### ENTRIES SHOWN

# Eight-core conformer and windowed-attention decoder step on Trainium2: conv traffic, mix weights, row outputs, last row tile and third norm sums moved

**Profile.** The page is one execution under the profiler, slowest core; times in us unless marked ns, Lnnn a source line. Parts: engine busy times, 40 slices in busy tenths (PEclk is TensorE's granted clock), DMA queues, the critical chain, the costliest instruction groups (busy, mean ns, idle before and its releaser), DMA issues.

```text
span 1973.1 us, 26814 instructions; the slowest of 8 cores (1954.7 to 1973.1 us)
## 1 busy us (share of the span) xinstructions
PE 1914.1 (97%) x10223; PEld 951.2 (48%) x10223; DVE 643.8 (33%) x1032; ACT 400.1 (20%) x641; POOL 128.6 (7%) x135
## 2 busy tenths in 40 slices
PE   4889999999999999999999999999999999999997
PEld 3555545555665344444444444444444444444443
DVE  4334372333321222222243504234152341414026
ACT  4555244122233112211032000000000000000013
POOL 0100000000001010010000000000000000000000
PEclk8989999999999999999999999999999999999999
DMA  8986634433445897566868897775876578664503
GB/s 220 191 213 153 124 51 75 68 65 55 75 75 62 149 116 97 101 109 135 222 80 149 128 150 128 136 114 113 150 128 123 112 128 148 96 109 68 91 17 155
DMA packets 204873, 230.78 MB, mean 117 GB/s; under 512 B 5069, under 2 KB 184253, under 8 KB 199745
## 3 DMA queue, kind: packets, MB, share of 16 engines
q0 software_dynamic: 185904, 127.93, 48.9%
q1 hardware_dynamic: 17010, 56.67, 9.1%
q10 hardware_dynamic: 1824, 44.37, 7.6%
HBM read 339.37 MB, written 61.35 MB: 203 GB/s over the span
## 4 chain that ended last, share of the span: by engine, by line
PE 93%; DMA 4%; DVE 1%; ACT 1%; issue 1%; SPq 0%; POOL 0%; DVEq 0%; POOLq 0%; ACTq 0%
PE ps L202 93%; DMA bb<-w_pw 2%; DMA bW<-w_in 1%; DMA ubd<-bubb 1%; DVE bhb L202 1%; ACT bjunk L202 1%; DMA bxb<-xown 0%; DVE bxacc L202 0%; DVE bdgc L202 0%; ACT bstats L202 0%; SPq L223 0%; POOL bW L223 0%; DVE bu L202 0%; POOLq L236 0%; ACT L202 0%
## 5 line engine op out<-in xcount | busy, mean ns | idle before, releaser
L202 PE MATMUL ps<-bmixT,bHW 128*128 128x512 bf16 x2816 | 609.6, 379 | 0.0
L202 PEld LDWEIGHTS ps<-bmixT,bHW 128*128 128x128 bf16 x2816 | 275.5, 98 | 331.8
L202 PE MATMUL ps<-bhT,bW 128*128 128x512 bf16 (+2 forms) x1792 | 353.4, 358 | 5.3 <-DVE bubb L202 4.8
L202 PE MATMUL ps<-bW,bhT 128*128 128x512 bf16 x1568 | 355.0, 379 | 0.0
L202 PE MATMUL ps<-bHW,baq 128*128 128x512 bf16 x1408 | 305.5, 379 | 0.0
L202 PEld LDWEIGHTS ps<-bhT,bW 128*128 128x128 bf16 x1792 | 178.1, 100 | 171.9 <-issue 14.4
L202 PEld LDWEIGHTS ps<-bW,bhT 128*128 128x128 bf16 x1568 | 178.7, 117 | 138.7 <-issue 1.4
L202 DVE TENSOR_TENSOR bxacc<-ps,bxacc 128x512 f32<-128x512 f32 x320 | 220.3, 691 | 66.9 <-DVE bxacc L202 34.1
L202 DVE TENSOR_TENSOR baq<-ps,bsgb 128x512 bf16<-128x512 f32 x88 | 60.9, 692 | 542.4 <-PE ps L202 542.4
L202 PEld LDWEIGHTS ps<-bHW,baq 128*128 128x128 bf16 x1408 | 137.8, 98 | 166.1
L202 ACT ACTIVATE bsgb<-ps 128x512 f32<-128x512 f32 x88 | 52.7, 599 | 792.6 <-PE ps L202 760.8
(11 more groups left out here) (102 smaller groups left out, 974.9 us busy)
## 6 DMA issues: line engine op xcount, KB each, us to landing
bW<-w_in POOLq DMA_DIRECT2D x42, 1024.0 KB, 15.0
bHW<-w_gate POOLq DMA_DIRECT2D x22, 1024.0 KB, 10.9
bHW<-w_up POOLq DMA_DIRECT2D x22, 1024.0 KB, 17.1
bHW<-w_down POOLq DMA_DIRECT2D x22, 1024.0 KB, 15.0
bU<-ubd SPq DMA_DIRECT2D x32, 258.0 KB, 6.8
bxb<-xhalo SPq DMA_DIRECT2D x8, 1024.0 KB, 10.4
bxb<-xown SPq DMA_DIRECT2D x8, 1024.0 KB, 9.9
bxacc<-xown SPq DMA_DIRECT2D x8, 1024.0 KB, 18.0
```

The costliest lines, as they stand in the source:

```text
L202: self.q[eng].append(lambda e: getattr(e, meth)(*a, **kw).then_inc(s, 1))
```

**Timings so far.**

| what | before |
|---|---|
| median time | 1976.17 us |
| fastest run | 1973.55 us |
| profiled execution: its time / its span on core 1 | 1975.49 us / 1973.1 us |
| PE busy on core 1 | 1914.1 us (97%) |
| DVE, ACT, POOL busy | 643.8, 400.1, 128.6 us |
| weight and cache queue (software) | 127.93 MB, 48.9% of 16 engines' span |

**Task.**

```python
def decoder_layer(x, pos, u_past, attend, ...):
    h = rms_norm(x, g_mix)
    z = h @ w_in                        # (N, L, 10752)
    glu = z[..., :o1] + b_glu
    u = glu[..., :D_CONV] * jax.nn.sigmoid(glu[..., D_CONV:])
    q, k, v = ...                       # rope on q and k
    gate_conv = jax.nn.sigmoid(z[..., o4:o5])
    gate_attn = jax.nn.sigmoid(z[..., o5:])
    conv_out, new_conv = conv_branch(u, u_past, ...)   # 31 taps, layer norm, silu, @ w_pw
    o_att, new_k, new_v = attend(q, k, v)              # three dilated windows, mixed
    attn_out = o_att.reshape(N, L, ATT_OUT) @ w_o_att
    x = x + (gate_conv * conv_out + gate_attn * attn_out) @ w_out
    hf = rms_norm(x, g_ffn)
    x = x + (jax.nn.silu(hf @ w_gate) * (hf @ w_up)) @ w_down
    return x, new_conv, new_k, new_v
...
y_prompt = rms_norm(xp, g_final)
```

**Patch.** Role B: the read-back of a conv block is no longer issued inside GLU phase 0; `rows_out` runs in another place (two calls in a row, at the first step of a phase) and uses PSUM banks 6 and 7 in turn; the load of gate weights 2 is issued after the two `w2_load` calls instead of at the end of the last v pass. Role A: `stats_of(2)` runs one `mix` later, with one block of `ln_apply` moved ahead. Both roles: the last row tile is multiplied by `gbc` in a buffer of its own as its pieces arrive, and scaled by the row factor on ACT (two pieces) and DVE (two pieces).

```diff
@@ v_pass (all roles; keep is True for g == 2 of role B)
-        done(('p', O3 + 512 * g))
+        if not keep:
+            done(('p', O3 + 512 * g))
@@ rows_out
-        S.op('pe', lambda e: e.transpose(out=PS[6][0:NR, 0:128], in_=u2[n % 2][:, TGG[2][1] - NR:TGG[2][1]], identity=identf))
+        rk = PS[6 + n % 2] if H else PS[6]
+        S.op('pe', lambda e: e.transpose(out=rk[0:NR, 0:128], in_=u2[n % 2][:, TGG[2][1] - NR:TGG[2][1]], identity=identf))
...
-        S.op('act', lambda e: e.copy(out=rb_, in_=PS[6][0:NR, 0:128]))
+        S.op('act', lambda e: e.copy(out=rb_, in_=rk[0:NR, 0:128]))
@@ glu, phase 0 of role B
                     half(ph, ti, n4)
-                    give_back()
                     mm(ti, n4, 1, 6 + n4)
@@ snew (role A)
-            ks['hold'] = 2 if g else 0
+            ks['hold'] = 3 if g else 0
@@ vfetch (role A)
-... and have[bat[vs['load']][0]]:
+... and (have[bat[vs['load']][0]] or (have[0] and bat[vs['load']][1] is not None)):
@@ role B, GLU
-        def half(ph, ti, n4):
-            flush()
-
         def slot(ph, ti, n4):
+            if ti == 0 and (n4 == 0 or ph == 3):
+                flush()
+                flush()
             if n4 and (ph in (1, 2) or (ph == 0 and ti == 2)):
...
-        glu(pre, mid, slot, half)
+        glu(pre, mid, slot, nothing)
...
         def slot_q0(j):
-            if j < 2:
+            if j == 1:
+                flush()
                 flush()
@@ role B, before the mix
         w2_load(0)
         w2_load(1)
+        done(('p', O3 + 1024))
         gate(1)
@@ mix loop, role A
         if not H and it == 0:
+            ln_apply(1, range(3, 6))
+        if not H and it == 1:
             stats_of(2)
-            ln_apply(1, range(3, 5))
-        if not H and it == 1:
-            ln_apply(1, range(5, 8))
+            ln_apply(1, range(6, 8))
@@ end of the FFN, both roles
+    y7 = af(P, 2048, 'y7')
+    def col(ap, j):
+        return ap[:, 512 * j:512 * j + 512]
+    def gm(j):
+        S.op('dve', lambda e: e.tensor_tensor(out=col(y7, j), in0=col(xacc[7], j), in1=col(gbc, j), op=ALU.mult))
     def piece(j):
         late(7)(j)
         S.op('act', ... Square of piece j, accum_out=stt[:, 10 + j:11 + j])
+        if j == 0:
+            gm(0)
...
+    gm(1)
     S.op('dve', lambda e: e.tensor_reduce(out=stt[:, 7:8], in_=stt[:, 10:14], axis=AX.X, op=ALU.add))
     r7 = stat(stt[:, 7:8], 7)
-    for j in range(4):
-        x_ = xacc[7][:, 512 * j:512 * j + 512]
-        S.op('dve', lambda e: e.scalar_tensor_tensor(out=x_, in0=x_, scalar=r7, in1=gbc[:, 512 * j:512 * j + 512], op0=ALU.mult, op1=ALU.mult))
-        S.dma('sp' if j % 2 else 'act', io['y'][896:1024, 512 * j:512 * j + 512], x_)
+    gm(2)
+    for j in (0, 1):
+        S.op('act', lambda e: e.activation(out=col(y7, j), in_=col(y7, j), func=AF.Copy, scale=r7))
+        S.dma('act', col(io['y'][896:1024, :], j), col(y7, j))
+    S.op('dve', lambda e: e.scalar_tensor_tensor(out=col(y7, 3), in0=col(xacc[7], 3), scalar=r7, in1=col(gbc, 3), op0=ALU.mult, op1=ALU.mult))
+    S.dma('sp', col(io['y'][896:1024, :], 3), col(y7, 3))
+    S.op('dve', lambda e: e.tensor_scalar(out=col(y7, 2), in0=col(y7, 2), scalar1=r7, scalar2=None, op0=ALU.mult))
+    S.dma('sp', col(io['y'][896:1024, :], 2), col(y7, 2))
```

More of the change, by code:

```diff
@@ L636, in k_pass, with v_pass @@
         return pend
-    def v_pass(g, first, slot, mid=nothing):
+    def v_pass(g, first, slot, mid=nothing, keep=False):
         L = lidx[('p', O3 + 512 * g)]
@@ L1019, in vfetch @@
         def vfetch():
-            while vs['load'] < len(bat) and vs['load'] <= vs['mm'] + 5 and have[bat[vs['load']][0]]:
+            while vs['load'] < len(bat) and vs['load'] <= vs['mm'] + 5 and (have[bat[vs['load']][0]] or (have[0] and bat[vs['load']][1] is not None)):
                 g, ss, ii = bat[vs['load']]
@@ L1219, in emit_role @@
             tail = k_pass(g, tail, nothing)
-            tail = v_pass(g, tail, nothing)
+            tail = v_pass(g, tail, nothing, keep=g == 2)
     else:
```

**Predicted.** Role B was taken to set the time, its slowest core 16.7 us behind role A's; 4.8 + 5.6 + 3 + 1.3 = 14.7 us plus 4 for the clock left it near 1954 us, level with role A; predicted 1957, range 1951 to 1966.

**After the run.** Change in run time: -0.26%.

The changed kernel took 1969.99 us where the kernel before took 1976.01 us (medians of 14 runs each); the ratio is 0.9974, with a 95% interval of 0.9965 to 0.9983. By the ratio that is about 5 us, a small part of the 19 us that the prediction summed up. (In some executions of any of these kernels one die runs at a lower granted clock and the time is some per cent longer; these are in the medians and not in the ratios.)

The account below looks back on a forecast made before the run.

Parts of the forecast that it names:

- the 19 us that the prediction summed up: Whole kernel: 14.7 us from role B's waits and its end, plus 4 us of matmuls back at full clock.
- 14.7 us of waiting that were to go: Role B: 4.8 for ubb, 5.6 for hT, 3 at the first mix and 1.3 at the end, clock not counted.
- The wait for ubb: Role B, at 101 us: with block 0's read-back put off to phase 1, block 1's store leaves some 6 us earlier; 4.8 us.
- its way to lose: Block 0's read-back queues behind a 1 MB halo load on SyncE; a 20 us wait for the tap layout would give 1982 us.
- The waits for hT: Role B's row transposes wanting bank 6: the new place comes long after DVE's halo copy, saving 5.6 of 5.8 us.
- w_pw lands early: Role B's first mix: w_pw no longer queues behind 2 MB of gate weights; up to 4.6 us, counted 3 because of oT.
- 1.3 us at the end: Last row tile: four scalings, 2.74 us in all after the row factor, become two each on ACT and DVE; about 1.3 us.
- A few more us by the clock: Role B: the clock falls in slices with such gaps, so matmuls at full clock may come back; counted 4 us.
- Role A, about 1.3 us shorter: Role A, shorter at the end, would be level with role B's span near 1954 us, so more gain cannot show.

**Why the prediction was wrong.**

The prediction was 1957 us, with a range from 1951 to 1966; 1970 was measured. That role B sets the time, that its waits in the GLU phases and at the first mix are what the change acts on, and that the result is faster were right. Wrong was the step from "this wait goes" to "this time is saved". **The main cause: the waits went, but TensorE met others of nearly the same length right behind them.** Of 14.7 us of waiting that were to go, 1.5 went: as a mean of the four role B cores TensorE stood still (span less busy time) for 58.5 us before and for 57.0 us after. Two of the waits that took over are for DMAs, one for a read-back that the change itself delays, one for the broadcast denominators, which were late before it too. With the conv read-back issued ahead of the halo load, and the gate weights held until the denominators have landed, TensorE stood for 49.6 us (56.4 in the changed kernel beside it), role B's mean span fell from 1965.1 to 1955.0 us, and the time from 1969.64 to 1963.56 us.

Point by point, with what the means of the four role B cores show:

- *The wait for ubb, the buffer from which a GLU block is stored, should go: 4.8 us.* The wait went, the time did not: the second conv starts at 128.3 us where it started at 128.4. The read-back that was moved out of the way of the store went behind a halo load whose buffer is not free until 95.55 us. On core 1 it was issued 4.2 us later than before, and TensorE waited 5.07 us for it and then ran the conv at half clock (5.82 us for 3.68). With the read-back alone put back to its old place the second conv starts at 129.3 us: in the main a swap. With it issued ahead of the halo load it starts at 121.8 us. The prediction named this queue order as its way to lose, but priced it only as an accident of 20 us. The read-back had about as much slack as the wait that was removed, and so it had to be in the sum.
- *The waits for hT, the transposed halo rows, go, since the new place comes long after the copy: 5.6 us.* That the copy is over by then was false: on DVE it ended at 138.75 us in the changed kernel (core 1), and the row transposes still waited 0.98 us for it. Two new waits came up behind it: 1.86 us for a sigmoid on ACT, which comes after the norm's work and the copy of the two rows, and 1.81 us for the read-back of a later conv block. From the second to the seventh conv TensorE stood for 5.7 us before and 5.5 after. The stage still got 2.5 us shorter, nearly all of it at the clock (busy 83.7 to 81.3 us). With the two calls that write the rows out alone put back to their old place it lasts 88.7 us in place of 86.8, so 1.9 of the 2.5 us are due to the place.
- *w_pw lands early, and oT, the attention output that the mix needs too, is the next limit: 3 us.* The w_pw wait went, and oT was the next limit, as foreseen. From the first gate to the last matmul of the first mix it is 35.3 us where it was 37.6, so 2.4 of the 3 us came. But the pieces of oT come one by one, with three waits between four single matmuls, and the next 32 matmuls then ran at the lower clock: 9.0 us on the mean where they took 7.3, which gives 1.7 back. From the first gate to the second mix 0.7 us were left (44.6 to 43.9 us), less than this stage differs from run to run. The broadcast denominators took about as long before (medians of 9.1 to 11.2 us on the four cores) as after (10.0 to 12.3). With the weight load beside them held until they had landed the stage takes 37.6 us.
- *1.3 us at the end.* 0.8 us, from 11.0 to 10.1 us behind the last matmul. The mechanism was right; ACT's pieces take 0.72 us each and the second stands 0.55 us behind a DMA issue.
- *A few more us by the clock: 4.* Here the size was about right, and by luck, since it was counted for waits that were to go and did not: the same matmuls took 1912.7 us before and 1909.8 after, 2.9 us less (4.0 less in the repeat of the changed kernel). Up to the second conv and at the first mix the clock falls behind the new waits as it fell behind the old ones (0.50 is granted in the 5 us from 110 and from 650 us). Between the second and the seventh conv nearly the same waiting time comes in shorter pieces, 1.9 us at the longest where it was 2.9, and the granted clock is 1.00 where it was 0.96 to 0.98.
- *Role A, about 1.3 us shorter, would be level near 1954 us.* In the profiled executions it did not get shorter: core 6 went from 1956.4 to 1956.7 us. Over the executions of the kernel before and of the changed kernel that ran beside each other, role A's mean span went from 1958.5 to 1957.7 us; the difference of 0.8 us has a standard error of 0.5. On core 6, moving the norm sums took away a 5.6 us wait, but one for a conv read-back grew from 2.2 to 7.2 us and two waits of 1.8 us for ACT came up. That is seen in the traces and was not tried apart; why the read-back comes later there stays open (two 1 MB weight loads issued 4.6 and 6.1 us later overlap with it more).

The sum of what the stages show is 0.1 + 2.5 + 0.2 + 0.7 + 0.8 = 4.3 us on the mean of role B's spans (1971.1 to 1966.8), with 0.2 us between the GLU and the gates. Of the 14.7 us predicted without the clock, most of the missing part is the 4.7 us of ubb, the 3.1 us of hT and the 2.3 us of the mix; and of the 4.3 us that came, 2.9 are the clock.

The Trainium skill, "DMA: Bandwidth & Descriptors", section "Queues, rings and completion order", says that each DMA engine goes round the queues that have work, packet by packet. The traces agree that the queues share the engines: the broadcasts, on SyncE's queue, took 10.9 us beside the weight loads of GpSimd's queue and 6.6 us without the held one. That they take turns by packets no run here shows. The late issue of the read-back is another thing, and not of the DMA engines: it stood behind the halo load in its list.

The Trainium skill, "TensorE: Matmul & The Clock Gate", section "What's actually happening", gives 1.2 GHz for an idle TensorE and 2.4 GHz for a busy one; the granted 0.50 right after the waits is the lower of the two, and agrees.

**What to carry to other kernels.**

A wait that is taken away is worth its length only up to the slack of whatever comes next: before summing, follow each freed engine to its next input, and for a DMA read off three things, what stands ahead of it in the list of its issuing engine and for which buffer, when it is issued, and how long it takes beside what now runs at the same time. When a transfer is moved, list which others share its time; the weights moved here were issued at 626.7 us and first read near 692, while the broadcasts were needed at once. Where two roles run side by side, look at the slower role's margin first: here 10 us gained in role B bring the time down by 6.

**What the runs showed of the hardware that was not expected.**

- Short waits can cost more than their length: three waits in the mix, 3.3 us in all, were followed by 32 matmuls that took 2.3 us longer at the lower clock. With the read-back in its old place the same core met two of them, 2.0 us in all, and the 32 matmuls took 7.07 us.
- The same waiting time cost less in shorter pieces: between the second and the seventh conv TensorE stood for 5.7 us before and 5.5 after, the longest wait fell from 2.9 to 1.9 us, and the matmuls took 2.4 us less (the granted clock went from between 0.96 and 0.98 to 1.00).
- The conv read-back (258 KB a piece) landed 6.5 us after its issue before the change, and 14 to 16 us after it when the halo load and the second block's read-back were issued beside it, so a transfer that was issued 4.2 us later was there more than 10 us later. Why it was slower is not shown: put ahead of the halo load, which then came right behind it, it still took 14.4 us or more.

######

--- EXERCISE REQUIREMENTS ---
Scan the material above. Copy each line where "held" occurs.

--- YOUR RESPONSE ---
The prediction was 1957 us, with a range from 1951 to 1966; 1970 was measured. That role B sets the time, that its waits in the GLU phases and at the first mix are what the change acts on, and that the result is faster were right. Wrong was the step from "this wait goes" to "this time is saved". **The main cause: the waits went, but TensorE met others of nearly the same length right behind them.** Of 14.7 us of waiting that were to go, 1.5 went: as a mean of the four role B cores TensorE stood still (span less busy time) for 58.5 us before and for 57.0 us after. Two of the waits that took over are for DMAs, one for a read-back that the change itself delays, one for the broadcast denominators, which were late before it too. With the conv read-back issued ahead of the halo load, and the gate weights held until the denominators have landed, TensorE stood for 49.6 us (56.4 in the changed kernel beside it), role B's mean span fell from 1965.1 to 1955.0 us, and the time from 1969.64 to 1963.56 us.
- *w_pw lands early, and oT, the attention output that the mix needs too, is the next limit: 3 us.* The w_pw wait went, and oT was the next limit, as foreseen. From the first gate to the last matmul of the first mix it is 35.3 us where it was 37.6, so 2.4 of the 3 us came. But the pieces of oT come one by one, with three waits between four single matmuls, and the next 32 matmuls then ran at the lower clock: 9.0 us on the mean where they took 7.3, which gives 1.7 back. From the first gate to the second mix 0.7 us were left (44.6 to 43.9 us), less than this stage differs from run to run. The broadcast denominators took about as long before (medians of 9.1 to 11.2 us on the four cores) as after (10.0 to 12.3). With the weight load beside them held until they had landed the stage takes 37.6 us.
The Trainium skill, "DMA: Bandwidth & Descriptors", section "Queues, rings and completion order", says that each DMA engine goes round the queues that have work, packet by packet. The traces agree that the queues share the engines: the broadcasts, on SyncE's queue, took 10.9 us beside the weight loads of GpSimd's queue and 6.6 us without the held one. That they take turns by packets no run here shows. The late issue of the read-back is another thing, and not of the DMA engines: it stood behind the halo load in its list.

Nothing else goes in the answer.